# Your assignment
Search the records for the string "span", and show each line where it appears.

# Study material
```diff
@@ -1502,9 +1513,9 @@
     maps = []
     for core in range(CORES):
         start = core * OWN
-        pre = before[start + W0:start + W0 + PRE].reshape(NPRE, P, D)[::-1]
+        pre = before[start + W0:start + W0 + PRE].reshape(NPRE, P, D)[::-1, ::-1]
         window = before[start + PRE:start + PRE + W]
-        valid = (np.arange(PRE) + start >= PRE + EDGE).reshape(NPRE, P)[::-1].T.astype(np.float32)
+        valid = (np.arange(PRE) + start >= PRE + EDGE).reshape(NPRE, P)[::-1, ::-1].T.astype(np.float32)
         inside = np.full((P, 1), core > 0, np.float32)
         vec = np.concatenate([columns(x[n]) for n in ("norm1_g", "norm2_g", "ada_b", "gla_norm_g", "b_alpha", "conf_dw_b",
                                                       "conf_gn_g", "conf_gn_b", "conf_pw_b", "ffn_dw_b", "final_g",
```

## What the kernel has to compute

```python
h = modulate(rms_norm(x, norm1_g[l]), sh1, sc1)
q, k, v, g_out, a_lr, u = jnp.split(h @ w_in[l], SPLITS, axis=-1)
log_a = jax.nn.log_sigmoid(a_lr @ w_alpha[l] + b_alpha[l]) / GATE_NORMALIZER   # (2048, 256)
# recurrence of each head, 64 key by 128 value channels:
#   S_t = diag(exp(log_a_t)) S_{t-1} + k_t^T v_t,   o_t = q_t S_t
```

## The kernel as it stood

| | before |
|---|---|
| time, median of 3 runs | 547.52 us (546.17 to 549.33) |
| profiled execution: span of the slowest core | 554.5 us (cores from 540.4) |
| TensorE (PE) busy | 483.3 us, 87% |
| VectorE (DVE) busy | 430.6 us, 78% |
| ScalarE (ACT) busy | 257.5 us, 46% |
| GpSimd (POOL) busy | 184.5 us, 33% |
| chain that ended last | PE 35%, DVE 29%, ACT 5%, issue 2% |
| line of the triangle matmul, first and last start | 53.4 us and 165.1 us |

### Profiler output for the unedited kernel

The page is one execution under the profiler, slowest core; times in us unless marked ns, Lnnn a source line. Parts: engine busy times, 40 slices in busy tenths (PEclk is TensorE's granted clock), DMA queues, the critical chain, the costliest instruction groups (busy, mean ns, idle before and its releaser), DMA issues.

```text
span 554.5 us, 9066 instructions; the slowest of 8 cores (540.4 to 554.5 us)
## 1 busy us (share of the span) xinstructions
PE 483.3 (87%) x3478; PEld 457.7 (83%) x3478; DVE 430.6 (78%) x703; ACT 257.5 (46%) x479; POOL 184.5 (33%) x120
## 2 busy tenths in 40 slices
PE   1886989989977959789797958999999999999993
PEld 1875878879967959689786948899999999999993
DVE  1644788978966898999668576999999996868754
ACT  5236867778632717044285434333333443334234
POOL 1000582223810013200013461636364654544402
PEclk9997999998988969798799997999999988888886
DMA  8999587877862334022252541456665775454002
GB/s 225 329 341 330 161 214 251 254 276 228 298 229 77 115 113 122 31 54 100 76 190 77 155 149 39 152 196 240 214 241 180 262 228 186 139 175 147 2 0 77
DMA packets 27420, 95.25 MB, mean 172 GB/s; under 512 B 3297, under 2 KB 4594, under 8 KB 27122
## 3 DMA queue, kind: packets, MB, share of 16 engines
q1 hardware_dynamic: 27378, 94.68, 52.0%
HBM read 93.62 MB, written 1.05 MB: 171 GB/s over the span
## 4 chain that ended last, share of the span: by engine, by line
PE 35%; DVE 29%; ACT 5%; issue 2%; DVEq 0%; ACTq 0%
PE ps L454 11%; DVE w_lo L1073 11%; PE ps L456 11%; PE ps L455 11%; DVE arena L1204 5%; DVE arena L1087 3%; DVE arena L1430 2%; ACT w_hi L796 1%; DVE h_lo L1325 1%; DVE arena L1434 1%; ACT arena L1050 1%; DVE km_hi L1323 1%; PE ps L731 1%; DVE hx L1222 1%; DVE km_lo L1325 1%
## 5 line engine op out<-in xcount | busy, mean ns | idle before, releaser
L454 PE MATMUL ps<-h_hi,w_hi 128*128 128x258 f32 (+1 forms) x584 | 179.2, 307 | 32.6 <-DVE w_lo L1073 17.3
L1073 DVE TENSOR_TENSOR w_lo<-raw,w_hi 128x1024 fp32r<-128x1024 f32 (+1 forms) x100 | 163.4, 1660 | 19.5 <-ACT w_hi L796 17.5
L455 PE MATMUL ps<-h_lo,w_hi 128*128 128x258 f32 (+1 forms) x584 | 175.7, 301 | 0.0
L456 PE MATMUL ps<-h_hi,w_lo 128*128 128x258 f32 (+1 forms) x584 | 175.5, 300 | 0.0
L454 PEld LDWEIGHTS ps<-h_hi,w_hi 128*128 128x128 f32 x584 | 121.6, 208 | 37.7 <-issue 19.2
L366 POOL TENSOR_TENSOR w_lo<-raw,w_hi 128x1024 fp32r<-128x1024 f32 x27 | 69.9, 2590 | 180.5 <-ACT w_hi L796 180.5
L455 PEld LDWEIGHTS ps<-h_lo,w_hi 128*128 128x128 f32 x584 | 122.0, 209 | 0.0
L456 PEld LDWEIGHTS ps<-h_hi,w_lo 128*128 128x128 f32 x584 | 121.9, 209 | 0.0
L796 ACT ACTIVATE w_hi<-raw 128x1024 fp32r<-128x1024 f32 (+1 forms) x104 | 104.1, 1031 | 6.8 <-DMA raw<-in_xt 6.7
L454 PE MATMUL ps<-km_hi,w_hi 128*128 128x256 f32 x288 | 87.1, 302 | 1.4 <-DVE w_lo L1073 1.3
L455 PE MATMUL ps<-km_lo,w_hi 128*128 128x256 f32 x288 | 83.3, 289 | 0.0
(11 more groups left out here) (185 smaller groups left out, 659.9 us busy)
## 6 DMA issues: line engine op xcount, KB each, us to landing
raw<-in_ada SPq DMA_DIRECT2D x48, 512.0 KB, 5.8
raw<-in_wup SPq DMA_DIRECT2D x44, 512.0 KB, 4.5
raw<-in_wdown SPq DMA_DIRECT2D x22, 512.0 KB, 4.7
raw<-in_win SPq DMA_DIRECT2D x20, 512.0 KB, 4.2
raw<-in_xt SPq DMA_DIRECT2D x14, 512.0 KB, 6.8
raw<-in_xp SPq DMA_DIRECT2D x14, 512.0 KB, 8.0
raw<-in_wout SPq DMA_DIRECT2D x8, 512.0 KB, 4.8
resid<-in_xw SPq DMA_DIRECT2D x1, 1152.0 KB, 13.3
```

# Expected answer
| profiled execution: span of the slowest core | 554.5 us (cores from 540.4) |
span 554.5 us, 9066 instructions; the slowest of 8 cores (540.4 to 554.5 us)
## 1 busy us (share of the span) xinstructions
HBM read 93.62 MB, written 1.05 MB: 171 GB/s over the span
## 4 chain that ended last, share of the span: by engine, by line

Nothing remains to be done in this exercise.